• **Your instructions**
Copy out all lines of the material below in which "rmsnorm" occurs.

• **Supplied records**
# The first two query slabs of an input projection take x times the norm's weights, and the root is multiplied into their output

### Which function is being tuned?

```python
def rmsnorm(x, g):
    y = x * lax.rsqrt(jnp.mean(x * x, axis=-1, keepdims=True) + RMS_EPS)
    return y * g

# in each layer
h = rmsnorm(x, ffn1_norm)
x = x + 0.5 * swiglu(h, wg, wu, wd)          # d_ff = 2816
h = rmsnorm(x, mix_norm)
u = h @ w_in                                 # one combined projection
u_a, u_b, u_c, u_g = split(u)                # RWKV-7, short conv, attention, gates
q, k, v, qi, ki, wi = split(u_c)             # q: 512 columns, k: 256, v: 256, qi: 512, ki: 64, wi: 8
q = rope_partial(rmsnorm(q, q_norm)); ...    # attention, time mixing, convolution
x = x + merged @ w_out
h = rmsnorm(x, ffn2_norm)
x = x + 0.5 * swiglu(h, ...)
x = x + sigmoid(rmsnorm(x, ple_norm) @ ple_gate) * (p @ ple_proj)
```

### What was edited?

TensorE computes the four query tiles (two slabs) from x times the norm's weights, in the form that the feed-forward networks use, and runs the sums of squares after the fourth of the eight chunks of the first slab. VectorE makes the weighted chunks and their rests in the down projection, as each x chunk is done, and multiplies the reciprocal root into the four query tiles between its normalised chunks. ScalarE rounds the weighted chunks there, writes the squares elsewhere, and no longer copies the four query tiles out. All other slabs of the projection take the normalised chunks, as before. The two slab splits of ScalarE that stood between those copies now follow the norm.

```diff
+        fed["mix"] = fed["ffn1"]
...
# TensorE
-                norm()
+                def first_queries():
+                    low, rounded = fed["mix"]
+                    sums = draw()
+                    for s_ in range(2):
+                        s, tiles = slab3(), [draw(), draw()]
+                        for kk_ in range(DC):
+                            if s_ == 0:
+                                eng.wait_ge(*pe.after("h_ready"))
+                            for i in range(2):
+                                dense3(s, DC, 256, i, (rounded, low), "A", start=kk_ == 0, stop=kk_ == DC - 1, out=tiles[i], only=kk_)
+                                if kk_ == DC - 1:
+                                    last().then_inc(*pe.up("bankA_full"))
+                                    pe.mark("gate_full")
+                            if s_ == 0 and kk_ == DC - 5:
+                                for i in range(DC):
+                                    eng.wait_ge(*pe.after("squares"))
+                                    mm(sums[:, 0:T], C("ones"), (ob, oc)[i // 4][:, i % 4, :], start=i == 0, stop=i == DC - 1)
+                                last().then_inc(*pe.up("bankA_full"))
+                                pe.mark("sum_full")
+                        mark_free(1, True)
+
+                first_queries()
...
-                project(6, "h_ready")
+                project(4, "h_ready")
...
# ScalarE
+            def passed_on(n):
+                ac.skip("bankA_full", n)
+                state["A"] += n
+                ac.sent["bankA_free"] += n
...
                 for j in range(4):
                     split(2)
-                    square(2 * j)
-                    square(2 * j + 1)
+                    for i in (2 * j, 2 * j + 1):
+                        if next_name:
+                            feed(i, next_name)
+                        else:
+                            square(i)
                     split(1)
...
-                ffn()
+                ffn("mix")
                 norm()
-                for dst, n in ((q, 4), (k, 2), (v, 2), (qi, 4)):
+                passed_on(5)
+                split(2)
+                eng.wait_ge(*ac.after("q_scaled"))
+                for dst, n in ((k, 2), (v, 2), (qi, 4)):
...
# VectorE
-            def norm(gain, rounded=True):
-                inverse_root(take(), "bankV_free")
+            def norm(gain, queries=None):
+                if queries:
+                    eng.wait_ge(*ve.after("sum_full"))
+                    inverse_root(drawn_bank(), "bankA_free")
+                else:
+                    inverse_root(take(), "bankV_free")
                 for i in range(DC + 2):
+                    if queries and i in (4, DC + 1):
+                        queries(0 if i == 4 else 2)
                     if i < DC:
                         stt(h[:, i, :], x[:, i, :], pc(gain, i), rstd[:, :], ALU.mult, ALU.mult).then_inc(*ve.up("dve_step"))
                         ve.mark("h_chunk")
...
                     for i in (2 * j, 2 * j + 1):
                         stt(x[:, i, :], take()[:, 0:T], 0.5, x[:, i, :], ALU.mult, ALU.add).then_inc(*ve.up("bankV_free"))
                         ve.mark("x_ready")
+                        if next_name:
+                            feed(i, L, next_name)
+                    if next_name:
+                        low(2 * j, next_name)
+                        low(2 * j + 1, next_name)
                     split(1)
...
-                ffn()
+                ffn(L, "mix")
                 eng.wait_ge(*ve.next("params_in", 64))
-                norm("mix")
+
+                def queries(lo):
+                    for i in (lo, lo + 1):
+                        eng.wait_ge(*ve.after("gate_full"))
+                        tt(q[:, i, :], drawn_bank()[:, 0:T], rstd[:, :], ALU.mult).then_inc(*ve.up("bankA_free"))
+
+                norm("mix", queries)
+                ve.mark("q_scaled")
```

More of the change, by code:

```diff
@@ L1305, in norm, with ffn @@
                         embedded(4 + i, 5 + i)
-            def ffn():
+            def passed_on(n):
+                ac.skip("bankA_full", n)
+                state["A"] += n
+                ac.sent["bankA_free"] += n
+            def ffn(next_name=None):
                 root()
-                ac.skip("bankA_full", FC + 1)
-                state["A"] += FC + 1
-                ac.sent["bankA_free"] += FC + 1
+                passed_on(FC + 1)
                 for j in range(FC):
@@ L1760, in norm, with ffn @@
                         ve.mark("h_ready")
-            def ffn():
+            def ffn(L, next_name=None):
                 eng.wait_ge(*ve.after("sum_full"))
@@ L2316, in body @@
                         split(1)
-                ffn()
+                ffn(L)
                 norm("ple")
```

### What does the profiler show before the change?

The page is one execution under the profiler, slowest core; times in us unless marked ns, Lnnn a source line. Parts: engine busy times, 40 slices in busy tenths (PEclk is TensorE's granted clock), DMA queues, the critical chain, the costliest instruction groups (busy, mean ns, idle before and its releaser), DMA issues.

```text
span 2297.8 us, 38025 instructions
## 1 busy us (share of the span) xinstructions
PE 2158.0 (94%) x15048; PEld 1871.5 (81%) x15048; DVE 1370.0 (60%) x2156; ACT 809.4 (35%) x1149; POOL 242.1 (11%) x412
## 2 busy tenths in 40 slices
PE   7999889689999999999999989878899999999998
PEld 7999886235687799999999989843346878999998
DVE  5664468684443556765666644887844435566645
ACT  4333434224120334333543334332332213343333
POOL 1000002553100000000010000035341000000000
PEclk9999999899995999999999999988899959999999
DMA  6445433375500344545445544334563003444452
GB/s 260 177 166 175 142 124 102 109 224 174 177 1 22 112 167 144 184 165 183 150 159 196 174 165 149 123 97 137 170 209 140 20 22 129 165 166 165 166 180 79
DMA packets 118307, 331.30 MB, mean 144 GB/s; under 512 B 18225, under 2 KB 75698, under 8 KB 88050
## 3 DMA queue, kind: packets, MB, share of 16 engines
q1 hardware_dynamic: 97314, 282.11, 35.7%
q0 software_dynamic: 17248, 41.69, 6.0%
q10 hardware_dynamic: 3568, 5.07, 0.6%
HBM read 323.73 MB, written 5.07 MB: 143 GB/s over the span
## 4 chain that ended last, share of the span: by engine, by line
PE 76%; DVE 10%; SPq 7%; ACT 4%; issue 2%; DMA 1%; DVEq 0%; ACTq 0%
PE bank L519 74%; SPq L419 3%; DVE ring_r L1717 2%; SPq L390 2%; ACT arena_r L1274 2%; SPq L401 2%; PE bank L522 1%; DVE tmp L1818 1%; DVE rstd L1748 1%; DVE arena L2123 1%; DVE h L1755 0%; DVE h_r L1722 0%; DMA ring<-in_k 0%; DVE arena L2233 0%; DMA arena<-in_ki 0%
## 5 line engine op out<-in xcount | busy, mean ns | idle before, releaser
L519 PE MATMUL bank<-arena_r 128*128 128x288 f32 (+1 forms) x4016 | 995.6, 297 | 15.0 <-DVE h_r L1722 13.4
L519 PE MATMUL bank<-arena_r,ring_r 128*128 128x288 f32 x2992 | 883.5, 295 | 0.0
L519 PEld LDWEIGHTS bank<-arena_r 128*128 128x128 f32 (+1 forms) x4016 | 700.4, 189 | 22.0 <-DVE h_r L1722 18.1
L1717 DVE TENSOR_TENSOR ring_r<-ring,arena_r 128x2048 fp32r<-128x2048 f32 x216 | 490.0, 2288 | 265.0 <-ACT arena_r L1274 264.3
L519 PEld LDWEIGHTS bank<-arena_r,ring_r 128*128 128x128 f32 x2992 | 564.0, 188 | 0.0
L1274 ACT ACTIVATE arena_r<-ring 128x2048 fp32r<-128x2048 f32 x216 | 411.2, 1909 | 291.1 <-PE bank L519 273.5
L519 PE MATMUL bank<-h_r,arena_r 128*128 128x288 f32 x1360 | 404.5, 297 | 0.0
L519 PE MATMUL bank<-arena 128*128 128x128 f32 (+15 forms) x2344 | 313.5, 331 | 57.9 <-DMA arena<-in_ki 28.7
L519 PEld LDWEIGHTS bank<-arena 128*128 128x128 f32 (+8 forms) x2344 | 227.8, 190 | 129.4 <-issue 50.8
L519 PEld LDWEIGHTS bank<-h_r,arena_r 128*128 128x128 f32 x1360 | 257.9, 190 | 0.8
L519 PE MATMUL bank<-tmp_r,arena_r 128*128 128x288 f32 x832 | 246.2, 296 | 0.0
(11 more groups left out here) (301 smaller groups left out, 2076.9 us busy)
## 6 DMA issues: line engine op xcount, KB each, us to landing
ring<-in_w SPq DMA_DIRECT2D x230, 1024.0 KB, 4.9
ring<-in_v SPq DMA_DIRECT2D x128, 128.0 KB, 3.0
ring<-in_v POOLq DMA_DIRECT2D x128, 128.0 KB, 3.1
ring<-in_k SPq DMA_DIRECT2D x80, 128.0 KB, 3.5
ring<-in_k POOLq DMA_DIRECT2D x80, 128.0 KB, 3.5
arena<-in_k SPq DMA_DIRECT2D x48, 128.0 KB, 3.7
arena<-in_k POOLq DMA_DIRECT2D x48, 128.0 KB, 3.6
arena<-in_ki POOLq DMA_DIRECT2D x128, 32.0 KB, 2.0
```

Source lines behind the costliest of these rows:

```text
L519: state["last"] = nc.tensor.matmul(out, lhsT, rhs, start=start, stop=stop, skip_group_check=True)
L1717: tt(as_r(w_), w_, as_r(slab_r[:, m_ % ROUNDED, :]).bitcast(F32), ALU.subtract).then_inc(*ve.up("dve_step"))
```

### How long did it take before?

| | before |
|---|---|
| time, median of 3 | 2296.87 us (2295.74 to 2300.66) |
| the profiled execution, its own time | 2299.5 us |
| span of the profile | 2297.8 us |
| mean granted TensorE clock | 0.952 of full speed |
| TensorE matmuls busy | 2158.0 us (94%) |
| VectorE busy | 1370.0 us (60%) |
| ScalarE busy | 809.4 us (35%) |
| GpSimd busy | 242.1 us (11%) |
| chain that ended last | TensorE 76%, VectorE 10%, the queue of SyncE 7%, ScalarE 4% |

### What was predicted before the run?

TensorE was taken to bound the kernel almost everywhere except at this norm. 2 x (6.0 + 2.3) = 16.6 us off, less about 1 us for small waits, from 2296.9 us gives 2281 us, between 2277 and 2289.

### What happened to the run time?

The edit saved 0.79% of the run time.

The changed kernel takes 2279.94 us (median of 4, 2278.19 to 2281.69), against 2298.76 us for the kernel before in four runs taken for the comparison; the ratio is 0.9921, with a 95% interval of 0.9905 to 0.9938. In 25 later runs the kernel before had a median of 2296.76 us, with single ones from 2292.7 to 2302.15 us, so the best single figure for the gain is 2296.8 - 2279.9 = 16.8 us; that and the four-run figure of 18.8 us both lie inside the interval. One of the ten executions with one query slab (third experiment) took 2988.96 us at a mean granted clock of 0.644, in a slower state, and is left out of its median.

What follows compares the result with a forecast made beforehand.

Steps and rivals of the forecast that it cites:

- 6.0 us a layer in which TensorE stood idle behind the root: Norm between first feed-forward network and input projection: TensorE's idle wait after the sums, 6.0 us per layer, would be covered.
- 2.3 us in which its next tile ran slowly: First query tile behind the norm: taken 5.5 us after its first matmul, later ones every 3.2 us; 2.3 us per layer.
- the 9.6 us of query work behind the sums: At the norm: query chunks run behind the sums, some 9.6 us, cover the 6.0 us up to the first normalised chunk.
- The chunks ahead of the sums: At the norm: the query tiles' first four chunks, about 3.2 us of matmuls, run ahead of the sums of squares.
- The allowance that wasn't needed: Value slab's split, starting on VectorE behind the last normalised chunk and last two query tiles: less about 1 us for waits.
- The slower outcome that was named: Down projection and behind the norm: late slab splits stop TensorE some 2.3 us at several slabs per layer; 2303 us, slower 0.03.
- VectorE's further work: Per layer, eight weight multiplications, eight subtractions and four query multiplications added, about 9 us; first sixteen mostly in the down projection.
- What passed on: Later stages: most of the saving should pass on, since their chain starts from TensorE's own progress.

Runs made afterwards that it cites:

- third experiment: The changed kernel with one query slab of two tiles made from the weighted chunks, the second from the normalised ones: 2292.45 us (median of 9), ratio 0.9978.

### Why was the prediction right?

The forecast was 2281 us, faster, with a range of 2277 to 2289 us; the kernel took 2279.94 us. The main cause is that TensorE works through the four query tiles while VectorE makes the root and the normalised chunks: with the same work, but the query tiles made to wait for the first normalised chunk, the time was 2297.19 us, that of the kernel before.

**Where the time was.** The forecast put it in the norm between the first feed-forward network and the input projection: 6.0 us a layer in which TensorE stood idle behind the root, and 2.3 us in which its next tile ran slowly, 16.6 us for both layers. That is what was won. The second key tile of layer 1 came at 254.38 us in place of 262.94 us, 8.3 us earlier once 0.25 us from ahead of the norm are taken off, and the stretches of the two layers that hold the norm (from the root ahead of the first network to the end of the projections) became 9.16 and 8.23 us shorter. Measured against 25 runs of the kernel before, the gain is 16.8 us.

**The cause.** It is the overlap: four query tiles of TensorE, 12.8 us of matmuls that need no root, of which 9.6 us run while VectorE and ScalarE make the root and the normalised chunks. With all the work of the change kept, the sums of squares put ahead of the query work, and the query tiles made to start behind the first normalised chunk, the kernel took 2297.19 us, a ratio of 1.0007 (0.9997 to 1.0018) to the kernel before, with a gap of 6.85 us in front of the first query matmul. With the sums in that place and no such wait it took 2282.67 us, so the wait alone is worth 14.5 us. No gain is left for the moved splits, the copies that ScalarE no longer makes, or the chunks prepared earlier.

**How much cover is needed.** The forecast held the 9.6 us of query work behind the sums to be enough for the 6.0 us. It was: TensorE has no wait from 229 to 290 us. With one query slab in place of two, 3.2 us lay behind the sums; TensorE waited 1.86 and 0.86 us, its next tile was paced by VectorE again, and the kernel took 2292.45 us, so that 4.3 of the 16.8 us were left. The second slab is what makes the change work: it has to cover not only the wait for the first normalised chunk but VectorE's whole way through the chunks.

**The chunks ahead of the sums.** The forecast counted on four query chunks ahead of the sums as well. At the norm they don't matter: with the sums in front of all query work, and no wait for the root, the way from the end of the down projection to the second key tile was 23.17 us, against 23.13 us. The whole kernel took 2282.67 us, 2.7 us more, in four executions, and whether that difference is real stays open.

• **Problem solution**
def rmsnorm(x, g):
h = rmsnorm(x, ffn1_norm)
h = rmsnorm(x, mix_norm)
q = rope_partial(rmsnorm(q, q_norm)); ...    # attention, time mixing, convolution
h = rmsnorm(x, ffn2_norm)
x = x + sigmoid(rmsnorm(x, ple_norm) @ ple_gate) * (p @ ple_proj)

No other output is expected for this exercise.